(Assignment): Take the lines below beginning at the line that has "2. Shapes for" and stopping after the line that has "- The assertions", and print them exactly as they are, with no other lines.

(Data section):
· · · ·

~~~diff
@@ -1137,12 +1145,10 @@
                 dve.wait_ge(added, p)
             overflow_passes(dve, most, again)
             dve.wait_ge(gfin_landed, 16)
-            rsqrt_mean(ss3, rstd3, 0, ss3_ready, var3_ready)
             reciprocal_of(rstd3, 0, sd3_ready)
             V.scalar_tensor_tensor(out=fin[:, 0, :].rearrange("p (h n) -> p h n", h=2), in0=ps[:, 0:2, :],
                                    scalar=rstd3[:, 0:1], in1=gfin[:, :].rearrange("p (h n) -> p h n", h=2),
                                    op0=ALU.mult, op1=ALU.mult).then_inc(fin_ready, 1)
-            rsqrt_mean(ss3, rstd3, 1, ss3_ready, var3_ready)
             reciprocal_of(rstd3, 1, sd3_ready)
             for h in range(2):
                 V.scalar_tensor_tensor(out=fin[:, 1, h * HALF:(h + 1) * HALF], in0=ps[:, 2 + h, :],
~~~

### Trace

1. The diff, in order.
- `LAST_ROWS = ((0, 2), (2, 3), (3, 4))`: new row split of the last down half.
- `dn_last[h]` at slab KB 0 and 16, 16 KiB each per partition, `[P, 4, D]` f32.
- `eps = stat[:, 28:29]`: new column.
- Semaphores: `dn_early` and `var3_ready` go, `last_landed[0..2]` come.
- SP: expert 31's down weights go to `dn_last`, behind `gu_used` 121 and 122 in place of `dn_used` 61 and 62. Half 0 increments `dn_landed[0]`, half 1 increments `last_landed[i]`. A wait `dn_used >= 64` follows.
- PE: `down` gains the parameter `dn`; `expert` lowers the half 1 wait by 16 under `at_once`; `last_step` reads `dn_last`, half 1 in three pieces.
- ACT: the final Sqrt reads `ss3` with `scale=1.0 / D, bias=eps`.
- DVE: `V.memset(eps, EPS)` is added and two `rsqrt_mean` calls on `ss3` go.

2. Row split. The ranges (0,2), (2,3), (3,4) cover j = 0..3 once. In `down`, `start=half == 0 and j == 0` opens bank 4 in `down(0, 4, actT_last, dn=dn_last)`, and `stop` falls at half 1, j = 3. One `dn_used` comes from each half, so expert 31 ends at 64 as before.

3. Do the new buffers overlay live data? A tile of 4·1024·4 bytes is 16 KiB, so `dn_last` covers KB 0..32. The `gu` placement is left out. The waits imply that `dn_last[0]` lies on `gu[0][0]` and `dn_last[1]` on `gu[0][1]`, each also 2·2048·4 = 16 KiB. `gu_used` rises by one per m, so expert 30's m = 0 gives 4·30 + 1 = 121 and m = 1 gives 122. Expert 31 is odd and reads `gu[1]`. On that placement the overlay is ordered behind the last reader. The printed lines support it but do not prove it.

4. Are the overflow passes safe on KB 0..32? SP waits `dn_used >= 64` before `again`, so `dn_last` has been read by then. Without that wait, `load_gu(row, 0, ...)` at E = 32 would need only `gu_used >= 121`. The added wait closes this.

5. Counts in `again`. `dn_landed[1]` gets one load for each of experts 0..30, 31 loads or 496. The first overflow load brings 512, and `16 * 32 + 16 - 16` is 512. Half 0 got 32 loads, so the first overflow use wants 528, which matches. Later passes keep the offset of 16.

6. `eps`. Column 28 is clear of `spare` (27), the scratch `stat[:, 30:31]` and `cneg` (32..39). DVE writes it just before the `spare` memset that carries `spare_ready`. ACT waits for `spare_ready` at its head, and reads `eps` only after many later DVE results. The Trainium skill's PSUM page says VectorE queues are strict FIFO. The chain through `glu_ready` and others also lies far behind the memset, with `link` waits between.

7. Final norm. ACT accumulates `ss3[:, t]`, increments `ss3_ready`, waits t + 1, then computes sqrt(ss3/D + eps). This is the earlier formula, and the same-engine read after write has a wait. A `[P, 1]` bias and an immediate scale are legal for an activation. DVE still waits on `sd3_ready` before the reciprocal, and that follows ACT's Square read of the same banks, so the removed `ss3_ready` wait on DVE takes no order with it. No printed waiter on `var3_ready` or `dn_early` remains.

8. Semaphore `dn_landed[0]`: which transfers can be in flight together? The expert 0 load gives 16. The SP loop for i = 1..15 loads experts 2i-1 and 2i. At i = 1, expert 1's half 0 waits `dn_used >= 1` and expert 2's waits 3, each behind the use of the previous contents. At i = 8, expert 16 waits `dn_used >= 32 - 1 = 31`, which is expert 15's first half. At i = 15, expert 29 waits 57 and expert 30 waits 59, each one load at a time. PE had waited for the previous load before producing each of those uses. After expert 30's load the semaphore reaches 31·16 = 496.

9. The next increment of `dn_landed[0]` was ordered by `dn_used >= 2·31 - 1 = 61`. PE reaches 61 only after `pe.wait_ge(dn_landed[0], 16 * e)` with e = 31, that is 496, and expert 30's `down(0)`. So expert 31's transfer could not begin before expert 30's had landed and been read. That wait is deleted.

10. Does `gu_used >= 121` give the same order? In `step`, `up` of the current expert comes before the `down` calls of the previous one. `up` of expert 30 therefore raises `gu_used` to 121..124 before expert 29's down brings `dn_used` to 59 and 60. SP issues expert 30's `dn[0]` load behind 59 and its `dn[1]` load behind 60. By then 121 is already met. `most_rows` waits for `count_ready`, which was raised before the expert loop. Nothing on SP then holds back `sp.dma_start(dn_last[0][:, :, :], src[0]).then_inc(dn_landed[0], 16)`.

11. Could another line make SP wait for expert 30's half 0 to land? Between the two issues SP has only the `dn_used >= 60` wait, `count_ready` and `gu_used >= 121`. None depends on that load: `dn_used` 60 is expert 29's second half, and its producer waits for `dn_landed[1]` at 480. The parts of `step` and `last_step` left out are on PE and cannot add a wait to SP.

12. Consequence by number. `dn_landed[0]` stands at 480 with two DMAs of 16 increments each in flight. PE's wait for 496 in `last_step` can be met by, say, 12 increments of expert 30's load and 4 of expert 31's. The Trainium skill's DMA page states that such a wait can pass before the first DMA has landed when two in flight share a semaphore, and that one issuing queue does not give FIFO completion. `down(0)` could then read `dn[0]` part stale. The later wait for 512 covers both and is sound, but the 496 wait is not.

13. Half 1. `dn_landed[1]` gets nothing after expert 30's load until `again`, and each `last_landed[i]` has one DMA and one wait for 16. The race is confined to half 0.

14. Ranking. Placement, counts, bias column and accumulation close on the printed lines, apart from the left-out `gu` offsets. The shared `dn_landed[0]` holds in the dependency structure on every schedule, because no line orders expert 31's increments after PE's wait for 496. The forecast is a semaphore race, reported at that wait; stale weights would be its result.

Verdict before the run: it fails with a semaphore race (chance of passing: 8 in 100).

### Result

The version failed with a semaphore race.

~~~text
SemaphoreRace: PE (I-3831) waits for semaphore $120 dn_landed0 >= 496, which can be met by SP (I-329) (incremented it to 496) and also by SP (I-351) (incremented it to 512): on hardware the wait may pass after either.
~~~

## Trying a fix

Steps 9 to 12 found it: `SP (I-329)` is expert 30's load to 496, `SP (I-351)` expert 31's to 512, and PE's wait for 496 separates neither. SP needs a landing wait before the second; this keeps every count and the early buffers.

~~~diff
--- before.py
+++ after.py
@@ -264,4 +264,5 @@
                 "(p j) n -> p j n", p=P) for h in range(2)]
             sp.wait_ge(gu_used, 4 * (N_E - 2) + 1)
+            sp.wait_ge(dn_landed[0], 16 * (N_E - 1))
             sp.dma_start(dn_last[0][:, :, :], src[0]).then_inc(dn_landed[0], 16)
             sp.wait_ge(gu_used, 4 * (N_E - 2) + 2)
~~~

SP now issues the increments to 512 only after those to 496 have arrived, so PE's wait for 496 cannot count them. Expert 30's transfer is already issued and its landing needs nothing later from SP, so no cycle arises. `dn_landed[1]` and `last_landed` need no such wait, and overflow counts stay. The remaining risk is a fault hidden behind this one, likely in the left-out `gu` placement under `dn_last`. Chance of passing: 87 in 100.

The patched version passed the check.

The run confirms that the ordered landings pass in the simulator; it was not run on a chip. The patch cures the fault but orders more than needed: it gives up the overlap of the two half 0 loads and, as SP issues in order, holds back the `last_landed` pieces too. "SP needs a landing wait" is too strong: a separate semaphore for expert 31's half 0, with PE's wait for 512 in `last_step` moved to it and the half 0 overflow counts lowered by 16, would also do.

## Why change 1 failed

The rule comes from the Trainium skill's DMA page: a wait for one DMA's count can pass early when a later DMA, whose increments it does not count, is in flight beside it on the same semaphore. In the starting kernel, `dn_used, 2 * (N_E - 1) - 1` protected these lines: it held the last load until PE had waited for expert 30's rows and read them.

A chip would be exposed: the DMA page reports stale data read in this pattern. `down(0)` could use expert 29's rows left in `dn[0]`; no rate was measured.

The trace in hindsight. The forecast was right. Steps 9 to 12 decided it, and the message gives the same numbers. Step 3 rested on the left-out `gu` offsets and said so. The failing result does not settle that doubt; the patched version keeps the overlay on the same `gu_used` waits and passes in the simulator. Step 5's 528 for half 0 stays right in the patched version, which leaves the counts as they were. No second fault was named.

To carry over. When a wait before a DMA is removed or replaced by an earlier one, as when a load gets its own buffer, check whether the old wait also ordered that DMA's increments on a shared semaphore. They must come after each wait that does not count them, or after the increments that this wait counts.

· · · ·

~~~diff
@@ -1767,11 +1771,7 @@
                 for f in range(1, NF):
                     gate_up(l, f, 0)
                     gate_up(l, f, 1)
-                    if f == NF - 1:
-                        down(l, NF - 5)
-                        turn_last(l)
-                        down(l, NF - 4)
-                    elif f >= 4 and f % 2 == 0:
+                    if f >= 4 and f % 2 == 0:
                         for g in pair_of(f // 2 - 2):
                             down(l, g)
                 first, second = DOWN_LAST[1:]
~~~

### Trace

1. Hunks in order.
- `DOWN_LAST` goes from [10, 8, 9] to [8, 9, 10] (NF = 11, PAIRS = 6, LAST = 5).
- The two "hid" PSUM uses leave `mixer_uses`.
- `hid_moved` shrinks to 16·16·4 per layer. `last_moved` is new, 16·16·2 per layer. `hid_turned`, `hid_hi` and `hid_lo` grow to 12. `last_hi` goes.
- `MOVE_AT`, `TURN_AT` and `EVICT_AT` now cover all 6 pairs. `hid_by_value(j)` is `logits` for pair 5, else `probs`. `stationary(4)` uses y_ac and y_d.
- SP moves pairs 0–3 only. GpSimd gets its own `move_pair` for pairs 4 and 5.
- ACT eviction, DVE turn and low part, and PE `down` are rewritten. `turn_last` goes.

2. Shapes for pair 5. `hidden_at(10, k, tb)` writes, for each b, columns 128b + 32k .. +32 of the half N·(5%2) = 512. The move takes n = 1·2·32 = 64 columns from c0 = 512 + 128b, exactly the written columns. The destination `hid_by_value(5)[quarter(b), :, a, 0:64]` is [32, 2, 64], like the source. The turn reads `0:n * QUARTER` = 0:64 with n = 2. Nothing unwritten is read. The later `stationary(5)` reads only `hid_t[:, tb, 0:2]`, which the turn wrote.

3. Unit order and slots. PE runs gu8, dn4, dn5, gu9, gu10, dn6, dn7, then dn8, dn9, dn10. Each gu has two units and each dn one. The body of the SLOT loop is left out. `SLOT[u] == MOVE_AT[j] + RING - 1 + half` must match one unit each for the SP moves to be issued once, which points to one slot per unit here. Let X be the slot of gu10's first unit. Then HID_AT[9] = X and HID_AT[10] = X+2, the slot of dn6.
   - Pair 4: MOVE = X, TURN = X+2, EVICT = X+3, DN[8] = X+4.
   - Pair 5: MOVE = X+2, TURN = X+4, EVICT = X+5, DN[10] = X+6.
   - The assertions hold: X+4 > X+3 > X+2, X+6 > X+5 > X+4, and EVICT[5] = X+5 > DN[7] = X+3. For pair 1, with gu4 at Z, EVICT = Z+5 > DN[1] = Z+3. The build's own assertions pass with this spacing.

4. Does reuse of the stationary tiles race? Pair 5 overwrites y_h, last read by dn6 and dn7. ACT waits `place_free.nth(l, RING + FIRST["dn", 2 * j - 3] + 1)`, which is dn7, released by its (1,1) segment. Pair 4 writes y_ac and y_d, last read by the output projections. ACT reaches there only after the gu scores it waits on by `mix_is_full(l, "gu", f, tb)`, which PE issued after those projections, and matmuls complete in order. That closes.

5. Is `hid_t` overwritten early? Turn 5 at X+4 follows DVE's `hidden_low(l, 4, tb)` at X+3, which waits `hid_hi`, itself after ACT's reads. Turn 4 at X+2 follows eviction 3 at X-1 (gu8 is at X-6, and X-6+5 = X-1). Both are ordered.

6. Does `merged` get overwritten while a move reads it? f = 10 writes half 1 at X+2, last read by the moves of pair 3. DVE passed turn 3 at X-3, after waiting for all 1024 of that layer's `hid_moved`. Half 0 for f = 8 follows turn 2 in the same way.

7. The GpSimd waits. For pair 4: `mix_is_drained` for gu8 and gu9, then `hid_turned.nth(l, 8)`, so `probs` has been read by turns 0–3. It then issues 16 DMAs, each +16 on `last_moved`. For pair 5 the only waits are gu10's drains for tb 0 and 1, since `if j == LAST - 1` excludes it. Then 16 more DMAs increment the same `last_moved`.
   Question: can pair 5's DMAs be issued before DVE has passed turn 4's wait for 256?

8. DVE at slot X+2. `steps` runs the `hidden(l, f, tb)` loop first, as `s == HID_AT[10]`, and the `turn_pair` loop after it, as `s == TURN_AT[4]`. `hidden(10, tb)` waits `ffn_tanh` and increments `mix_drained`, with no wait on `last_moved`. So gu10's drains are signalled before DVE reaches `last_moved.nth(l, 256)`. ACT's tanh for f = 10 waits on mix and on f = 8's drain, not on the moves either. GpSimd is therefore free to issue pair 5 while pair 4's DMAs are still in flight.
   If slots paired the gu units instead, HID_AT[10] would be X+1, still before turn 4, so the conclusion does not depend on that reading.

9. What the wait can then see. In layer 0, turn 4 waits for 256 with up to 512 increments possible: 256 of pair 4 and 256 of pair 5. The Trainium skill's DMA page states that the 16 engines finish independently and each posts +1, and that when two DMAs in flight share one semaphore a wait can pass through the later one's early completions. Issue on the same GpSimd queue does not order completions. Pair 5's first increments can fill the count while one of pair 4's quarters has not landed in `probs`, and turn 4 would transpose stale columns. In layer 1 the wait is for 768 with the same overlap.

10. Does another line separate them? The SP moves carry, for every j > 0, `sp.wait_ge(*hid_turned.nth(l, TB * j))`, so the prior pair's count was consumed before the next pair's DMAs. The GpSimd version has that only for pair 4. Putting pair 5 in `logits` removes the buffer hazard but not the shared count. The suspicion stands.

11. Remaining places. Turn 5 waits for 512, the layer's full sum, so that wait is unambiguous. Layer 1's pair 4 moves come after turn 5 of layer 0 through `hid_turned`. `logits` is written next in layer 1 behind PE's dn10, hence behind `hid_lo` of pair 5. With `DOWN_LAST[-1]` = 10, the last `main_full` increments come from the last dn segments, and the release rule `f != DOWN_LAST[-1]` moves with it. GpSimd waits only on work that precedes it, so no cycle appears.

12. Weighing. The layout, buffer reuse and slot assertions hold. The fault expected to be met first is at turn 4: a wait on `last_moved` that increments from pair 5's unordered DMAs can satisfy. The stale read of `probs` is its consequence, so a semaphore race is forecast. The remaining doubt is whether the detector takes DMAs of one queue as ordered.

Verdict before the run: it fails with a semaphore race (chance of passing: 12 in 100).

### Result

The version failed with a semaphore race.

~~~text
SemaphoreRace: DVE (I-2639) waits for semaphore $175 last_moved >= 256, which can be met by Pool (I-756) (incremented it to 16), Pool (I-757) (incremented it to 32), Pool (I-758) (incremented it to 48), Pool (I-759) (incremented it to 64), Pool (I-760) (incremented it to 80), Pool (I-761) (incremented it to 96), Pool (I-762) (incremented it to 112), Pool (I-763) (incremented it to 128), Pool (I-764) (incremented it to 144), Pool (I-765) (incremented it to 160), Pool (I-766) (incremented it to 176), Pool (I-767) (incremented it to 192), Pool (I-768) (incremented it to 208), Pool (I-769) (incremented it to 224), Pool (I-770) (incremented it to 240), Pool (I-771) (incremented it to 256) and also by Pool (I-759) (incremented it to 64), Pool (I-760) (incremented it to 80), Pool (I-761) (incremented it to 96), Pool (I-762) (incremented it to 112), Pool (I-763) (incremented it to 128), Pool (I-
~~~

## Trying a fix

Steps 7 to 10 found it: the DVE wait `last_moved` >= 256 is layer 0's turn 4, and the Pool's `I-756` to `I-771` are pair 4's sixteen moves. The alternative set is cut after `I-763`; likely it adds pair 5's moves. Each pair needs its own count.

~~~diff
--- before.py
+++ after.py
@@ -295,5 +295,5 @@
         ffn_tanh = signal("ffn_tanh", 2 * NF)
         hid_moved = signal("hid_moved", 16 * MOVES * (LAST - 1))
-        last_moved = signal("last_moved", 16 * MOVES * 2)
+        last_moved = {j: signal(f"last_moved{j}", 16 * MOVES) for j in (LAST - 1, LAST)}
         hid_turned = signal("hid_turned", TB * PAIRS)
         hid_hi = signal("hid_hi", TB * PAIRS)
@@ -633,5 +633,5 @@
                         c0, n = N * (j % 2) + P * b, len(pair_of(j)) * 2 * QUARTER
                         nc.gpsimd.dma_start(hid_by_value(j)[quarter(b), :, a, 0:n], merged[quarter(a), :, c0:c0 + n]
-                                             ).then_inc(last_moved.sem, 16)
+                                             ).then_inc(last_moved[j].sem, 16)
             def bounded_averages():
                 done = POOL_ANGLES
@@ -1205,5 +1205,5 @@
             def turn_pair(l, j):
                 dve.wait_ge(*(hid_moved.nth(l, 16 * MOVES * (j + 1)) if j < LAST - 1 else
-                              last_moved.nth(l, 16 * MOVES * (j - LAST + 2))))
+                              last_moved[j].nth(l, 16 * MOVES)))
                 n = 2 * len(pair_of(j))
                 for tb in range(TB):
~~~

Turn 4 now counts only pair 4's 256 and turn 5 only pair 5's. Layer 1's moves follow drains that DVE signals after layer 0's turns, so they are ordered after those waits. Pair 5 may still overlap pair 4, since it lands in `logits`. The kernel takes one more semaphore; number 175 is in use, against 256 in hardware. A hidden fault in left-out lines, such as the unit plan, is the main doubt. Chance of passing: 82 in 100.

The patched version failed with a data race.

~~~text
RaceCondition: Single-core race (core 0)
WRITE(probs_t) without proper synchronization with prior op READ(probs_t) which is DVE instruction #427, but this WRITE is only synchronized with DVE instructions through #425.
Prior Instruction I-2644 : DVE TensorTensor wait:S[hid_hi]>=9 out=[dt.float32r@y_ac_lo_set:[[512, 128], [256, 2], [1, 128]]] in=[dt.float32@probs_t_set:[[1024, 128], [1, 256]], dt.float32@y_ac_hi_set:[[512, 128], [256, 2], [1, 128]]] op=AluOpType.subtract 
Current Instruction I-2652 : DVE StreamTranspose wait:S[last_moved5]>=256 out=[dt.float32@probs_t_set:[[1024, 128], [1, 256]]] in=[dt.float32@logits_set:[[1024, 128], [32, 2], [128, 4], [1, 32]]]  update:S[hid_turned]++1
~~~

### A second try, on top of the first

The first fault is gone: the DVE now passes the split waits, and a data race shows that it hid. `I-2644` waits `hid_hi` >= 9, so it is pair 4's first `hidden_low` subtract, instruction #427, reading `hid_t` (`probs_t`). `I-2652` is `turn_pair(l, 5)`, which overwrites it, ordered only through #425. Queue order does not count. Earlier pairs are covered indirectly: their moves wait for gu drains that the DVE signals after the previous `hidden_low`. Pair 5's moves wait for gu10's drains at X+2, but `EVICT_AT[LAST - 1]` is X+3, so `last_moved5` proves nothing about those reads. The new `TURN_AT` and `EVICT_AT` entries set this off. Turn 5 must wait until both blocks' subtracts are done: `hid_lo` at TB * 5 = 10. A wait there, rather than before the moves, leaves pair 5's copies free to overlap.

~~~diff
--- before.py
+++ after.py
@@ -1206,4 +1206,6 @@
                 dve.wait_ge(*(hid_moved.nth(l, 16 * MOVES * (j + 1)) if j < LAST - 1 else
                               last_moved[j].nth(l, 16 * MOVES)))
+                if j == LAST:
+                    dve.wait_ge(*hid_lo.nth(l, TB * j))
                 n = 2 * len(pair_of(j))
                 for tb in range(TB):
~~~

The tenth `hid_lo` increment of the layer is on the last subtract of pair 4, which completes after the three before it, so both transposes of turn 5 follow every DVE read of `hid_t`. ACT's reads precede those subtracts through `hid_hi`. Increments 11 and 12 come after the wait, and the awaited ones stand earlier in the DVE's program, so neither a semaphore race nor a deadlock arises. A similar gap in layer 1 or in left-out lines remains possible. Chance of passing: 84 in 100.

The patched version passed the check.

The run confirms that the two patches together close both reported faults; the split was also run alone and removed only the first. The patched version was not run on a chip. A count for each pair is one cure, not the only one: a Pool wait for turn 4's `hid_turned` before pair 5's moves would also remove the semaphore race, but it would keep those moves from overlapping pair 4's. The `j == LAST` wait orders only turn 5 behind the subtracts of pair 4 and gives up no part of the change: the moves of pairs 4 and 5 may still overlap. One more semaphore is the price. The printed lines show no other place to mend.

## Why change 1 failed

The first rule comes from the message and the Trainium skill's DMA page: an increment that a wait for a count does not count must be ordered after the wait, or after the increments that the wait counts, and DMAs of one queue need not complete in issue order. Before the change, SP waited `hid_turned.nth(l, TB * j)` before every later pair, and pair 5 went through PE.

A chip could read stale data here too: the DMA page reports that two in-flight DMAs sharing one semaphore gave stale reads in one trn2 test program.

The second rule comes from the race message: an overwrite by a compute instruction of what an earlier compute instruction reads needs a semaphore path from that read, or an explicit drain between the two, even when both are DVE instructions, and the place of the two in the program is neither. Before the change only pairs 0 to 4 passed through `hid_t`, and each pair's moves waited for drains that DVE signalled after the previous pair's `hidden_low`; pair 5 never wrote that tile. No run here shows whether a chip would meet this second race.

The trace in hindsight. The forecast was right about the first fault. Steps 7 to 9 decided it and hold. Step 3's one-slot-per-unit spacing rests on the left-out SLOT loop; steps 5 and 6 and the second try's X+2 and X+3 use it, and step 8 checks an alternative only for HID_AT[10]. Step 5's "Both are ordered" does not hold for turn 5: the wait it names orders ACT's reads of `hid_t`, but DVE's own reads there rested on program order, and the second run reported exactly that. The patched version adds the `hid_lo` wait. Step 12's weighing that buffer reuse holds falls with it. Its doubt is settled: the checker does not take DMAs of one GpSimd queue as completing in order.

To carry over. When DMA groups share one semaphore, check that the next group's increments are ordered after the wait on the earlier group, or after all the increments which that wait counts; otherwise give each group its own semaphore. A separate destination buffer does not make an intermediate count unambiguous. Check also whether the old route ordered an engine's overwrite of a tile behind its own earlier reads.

· · · ·

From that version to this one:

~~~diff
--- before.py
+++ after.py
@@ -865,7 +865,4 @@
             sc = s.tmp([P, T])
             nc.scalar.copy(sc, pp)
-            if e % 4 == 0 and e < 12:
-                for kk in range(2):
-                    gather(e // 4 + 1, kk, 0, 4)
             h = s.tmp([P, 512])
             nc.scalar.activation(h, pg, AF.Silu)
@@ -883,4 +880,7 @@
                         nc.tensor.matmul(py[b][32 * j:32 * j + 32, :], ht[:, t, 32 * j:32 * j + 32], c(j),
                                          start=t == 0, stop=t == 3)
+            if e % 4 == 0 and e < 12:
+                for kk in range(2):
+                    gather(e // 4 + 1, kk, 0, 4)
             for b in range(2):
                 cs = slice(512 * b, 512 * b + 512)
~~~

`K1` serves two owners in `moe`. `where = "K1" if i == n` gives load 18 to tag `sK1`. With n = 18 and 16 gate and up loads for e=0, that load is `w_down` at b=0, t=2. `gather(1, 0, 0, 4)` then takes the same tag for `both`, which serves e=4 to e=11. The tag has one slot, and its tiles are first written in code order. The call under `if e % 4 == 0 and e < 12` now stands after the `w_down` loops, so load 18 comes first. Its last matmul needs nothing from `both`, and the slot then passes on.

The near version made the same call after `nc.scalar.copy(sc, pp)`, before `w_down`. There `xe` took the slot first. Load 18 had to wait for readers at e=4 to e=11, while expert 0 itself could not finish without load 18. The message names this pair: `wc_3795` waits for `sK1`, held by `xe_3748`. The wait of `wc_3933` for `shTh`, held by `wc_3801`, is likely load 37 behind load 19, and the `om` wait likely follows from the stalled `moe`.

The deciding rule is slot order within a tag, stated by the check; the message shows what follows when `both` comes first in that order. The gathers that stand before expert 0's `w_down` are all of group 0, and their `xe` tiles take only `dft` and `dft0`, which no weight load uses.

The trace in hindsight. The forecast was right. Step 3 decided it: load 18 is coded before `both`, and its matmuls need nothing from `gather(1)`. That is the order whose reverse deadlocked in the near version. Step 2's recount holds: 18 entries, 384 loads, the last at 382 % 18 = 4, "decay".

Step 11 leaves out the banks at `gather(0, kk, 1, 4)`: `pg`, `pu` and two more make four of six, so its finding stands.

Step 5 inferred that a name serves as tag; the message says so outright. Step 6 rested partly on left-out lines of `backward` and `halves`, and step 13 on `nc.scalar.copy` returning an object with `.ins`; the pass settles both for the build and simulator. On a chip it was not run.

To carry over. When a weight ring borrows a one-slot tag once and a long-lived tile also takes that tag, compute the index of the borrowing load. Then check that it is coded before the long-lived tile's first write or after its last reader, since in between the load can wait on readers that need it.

· · · ·

(Answer to this exercise):
2. Shapes for pair 5. `hidden_at(10, k, tb)` writes, for each b, columns 128b + 32k .. +32 of the half N·(5%2) = 512. The move takes n = 1·2·32 = 64 columns from c0 = 512 + 128b, exactly the written columns. The destination `hid_by_value(5)[quarter(b), :, a, 0:64]` is [32, 2, 64], like the source. The turn reads `0:n * QUARTER` = 0:64 with n = 2. Nothing unwritten is read. The later `stationary(5)` reads only `hid_t[:, tb, 0:2]`, which the turn wrote.

3. Unit order and slots. PE runs gu8, dn4, dn5, gu9, gu10, dn6, dn7, then dn8, dn9, dn10. Each gu has two units and each dn one. The body of the SLOT loop is left out. `SLOT[u] == MOVE_AT[j] + RING - 1 + half` must match one unit each for the SP moves to be issued once, which points to one slot per unit here. Let X be the slot of gu10's first unit. Then HID_AT[9] = X and HID_AT[10] = X+2, the slot of dn6.
   - Pair 4: MOVE = X, TURN = X+2, EVICT = X+3, DN[8] = X+4.
   - Pair 5: MOVE = X+2, TURN = X+4, EVICT = X+5, DN[10] = X+6.
   - The assertions hold: X+4 > X+3 > X+2, X+6 > X+5 > X+4, and EVICT[5] = X+5 > DN[7] = X+3. For pair 1, with gu4 at Z, EVICT = Z+5 > DN[1] = Z+3. The build's own assertions pass with this spacing.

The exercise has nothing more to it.